• BRIEF:
Your answer must be the lines of the entries below, exactly as written, from the first line through the line containing "conv_ln_b: float32 [1, 1024]".
________________
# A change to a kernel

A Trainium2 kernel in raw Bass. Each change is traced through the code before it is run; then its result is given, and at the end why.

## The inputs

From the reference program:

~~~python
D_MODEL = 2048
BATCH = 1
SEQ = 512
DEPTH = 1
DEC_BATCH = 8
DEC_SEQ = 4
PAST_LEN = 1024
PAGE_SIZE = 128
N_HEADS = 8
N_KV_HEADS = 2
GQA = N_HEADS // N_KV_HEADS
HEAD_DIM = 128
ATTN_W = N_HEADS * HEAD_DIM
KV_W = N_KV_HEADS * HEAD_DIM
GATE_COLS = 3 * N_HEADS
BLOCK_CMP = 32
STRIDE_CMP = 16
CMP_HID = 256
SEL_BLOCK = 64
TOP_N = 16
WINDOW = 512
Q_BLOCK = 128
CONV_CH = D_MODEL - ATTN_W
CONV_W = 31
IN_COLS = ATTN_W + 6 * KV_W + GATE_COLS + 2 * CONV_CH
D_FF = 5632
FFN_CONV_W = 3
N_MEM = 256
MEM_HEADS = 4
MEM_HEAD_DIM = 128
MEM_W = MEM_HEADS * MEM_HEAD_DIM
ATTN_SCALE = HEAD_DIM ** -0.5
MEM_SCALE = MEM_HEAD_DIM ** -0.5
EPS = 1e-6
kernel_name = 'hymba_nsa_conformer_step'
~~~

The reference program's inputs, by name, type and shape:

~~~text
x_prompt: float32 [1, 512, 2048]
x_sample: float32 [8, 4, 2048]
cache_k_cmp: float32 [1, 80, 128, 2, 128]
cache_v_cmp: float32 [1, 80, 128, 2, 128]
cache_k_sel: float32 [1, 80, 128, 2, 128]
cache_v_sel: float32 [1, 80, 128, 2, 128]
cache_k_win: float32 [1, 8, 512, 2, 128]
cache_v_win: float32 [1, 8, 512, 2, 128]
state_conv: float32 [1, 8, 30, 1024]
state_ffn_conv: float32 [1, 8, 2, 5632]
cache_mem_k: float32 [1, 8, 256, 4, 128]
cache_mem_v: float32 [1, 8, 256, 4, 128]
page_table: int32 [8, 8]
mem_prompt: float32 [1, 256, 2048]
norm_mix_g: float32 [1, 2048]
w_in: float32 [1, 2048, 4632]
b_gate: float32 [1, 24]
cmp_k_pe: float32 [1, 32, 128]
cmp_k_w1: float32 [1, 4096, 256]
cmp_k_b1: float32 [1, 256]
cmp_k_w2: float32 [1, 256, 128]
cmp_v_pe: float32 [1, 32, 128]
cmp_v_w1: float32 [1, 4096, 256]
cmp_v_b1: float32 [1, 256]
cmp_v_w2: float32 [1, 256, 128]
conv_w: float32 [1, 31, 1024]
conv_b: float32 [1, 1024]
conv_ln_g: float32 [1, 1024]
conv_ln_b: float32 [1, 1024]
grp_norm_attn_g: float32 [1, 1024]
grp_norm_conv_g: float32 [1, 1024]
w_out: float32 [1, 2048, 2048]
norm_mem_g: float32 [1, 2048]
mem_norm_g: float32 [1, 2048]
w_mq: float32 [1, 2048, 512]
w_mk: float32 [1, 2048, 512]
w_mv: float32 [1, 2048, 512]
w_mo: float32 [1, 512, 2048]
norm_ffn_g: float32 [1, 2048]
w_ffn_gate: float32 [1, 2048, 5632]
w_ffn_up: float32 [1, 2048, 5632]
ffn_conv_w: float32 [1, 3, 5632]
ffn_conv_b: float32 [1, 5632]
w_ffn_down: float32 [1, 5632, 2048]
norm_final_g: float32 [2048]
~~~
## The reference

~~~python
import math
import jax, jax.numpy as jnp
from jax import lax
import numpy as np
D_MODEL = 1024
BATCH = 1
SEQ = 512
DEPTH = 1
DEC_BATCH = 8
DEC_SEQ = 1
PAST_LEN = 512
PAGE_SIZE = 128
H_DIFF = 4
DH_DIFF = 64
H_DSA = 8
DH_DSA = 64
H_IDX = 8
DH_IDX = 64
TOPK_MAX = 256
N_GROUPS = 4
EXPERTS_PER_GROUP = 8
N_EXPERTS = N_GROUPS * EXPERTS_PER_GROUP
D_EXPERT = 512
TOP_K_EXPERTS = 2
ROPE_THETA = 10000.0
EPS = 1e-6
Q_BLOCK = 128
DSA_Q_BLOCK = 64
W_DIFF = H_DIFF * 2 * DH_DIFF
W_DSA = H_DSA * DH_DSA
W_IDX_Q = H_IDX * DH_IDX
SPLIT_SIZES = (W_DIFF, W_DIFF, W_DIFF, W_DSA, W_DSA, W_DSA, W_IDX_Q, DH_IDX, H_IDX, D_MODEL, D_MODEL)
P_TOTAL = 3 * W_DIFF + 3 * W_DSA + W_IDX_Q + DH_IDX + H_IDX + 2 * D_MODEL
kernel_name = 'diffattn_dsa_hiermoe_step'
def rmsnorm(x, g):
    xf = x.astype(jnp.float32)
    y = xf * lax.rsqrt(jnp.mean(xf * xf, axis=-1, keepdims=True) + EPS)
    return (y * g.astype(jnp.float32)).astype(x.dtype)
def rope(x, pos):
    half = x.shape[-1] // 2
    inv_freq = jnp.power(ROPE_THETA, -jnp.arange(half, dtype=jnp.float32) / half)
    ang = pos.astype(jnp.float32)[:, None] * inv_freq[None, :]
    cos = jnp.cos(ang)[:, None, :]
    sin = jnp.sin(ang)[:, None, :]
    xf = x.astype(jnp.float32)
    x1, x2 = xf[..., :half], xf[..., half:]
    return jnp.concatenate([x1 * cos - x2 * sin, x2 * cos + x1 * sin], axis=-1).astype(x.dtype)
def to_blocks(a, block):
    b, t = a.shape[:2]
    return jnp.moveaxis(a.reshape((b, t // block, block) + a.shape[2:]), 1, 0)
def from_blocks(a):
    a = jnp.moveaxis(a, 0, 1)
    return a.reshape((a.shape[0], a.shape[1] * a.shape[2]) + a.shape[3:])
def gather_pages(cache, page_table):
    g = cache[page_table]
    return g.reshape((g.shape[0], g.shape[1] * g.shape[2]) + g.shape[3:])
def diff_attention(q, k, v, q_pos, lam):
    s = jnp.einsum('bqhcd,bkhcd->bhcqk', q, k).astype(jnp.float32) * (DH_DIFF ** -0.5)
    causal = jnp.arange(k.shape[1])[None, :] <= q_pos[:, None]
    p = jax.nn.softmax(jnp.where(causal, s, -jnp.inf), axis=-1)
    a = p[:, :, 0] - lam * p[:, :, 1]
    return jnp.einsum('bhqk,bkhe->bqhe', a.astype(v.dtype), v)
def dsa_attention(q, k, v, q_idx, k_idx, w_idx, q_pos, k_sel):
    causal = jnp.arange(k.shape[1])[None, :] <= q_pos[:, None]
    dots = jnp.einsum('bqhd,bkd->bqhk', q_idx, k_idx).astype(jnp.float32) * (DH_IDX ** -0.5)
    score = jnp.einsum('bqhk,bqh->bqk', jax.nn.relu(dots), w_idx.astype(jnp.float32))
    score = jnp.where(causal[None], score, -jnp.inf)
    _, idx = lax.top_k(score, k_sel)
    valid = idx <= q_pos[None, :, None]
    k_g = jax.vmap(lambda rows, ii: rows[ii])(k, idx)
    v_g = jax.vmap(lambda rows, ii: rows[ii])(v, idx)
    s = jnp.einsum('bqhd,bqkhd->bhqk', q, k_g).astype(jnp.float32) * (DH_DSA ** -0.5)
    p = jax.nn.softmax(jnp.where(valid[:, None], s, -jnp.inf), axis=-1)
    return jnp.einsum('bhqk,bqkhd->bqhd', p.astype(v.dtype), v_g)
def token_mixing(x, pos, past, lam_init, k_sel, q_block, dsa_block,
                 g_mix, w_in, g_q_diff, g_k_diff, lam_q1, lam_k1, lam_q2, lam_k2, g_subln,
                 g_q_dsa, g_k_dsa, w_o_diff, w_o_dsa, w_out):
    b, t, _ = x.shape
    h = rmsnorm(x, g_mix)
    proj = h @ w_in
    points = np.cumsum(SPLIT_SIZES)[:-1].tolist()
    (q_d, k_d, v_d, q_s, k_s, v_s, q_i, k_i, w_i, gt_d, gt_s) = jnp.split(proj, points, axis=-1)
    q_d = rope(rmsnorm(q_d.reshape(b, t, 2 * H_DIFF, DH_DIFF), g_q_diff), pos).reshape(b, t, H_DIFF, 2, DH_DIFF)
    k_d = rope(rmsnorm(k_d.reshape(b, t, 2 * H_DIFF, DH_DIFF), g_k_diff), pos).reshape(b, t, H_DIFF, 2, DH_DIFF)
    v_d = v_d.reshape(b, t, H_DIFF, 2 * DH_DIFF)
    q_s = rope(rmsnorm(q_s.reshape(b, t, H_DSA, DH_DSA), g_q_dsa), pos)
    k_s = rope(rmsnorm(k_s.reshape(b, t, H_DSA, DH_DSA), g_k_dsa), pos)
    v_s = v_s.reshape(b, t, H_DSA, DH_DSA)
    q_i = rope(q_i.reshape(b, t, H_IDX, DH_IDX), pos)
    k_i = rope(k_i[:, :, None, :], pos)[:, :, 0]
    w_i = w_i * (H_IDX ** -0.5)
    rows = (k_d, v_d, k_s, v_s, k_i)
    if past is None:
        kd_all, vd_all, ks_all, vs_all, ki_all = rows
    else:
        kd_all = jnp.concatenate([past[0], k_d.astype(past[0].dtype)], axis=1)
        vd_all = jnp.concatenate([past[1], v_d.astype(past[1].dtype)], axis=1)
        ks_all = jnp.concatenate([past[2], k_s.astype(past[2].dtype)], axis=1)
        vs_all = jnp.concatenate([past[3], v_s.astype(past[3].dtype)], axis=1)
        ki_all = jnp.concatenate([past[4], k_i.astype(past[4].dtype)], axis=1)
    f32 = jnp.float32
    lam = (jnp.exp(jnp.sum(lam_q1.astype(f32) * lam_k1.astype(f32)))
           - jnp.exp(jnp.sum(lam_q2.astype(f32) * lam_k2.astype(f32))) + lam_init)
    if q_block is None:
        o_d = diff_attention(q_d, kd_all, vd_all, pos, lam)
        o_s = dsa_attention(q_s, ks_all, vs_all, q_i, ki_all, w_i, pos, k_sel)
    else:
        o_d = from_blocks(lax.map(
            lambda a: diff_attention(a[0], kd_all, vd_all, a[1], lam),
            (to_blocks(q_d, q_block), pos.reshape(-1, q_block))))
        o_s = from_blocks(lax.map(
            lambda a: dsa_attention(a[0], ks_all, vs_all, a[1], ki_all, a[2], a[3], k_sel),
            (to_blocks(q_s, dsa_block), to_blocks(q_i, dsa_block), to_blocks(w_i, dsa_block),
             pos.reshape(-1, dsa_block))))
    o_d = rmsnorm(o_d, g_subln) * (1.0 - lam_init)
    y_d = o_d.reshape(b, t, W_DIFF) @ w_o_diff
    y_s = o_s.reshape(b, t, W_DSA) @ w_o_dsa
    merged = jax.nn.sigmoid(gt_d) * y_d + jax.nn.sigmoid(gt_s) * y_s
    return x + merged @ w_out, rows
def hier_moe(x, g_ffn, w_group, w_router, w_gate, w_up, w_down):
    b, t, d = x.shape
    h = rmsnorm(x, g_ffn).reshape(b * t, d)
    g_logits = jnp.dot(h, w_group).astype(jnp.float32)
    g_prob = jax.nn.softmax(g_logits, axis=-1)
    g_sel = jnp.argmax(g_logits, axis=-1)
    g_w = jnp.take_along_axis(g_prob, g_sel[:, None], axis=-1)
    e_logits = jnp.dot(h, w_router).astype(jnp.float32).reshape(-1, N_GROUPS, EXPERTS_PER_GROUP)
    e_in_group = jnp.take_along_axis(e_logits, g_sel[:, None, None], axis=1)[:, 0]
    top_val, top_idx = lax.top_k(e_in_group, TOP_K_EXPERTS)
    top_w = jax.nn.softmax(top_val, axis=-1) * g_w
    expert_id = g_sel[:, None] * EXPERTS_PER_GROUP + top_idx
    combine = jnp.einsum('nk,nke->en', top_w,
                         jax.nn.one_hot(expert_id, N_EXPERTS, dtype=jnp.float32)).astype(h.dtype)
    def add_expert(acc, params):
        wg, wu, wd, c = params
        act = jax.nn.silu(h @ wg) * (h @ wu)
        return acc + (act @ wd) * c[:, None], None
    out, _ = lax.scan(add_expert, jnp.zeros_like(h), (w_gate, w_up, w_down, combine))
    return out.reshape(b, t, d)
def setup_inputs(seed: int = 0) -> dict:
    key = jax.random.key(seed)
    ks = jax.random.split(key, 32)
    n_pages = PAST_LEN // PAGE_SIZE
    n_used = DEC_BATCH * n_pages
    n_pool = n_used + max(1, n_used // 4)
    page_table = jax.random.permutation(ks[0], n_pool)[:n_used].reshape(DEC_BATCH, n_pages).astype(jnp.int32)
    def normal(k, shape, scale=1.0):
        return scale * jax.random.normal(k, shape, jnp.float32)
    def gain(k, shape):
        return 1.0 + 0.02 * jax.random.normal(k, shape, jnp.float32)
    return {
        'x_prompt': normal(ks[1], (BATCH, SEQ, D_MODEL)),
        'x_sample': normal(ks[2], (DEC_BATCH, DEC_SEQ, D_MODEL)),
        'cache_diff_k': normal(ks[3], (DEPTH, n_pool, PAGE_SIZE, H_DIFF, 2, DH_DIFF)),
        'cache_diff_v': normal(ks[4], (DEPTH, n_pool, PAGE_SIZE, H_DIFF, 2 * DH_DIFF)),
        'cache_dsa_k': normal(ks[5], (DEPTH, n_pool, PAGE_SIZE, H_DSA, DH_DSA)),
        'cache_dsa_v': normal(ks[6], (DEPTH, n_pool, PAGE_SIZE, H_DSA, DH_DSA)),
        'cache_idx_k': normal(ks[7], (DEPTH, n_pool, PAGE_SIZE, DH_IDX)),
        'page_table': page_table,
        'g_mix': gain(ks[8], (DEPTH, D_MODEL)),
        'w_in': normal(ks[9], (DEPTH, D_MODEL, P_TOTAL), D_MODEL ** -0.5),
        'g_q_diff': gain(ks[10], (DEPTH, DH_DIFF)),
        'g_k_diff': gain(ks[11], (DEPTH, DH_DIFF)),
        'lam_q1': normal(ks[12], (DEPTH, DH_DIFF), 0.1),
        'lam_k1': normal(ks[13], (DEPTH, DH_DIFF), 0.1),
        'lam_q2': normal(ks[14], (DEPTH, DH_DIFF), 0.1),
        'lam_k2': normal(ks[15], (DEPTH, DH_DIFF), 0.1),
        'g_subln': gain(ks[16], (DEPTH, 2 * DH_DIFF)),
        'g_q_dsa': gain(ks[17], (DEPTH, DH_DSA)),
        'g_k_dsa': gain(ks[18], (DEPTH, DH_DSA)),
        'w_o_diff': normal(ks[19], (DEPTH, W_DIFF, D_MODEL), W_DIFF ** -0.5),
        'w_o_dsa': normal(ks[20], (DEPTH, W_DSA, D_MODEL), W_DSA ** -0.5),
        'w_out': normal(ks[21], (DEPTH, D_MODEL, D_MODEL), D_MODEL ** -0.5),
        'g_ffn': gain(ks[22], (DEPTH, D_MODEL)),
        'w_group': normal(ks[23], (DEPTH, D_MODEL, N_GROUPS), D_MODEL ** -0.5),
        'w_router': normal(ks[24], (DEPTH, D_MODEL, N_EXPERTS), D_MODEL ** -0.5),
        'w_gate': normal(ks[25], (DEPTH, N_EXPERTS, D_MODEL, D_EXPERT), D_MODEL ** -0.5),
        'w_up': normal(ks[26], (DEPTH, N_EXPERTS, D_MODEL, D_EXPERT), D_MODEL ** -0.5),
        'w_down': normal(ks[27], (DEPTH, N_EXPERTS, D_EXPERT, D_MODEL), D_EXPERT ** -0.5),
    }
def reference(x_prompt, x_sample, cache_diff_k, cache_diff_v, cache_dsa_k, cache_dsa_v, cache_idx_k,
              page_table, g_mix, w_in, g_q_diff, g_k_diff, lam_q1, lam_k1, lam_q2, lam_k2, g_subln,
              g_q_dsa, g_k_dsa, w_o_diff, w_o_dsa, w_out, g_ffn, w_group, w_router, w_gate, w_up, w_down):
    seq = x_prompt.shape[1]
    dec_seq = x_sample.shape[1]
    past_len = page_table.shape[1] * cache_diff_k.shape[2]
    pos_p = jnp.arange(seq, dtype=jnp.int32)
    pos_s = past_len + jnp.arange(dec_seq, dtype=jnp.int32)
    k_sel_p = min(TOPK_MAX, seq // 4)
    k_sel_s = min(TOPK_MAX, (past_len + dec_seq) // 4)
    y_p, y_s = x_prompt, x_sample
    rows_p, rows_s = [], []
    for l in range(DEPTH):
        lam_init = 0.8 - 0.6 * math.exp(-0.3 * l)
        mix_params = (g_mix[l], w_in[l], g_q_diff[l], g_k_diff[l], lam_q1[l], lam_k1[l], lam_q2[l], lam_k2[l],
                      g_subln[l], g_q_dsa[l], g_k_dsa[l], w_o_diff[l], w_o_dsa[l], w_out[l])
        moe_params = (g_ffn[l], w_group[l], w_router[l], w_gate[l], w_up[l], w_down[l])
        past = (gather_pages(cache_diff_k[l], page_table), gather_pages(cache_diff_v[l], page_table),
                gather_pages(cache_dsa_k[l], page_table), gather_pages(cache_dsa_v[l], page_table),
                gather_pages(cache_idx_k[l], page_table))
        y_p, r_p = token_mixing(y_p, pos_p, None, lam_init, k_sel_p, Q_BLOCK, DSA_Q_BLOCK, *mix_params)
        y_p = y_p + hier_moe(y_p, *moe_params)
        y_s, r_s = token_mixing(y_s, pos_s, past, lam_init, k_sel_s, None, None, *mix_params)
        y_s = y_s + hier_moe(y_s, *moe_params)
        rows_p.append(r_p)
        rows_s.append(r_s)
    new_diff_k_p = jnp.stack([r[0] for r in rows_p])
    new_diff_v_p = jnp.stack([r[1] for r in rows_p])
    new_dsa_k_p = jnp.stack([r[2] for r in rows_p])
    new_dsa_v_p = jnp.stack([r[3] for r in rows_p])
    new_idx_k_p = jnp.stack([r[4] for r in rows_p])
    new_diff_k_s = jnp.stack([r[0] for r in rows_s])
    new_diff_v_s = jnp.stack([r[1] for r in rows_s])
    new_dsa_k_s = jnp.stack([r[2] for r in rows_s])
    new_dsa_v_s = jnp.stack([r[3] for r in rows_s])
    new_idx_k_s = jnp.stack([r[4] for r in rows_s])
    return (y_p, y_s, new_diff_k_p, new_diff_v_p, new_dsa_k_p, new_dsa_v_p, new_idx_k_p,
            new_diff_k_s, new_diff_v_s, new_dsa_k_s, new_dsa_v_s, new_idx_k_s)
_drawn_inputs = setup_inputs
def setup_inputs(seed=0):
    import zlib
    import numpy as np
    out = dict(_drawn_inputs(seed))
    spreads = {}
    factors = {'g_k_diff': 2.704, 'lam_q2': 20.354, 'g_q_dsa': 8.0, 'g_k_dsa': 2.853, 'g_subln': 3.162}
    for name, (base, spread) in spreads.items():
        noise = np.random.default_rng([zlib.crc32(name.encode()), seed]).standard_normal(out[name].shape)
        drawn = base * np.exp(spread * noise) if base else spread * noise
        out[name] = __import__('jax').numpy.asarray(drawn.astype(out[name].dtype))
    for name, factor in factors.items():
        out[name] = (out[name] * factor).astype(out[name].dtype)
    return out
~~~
________________
• RESPONSE TO THIS EXERCISE:
# A change to a kernel

A Trainium2 kernel in raw Bass. Each change is traced through the code before it is run; then its result is given, and at the end why.

## The inputs

From the reference program:

~~~python
D_MODEL = 2048
BATCH = 1
SEQ = 512
DEPTH = 1
DEC_BATCH = 8
DEC_SEQ = 4
PAST_LEN = 1024
PAGE_SIZE = 128
N_HEADS = 8
N_KV_HEADS = 2
GQA = N_HEADS // N_KV_HEADS
HEAD_DIM = 128
ATTN_W = N_HEADS * HEAD_DIM
KV_W = N_KV_HEADS * HEAD_DIM
GATE_COLS = 3 * N_HEADS
BLOCK_CMP = 32
STRIDE_CMP = 16
CMP_HID = 256
SEL_BLOCK = 64
TOP_N = 16
WINDOW = 512
Q_BLOCK = 128
CONV_CH = D_MODEL - ATTN_W
CONV_W = 31
IN_COLS = ATTN_W + 6 * KV_W + GATE_COLS + 2 * CONV_CH
D_FF = 5632
FFN_CONV_W = 3
N_MEM = 256
MEM_HEADS = 4
MEM_HEAD_DIM = 128
MEM_W = MEM_HEADS * MEM_HEAD_DIM
ATTN_SCALE = HEAD_DIM ** -0.5
MEM_SCALE = MEM_HEAD_DIM ** -0.5
EPS = 1e-6
kernel_name = 'hymba_nsa_conformer_step'
~~~

The reference program's inputs, by name, type and shape:

~~~text
x_prompt: float32 [1, 512, 2048]
x_sample: float32 [8, 4, 2048]
cache_k_cmp: float32 [1, 80, 128, 2, 128]
cache_v_cmp: float32 [1, 80, 128, 2, 128]
cache_k_sel: float32 [1, 80, 128, 2, 128]
cache_v_sel: float32 [1, 80, 128, 2, 128]
cache_k_win: float32 [1, 8, 512, 2, 128]
cache_v_win: float32 [1, 8, 512, 2, 128]
state_conv: float32 [1, 8, 30, 1024]
state_ffn_conv: float32 [1, 8, 2, 5632]
cache_mem_k: float32 [1, 8, 256, 4, 128]
cache_mem_v: float32 [1, 8, 256, 4, 128]
page_table: int32 [8, 8]
mem_prompt: float32 [1, 256, 2048]
norm_mix_g: float32 [1, 2048]
w_in: float32 [1, 2048, 4632]
b_gate: float32 [1, 24]
cmp_k_pe: float32 [1, 32, 128]
cmp_k_w1: float32 [1, 4096, 256]
cmp_k_b1: float32 [1, 256]
cmp_k_w2: float32 [1, 256, 128]
cmp_v_pe: float32 [1, 32, 128]
cmp_v_w1: float32 [1, 4096, 256]
cmp_v_b1: float32 [1, 256]
cmp_v_w2: float32 [1, 256, 128]
conv_w: float32 [1, 31, 1024]
conv_b: float32 [1, 1024]
conv_ln_g: float32 [1, 1024]
conv_ln_b: float32 [1, 1024]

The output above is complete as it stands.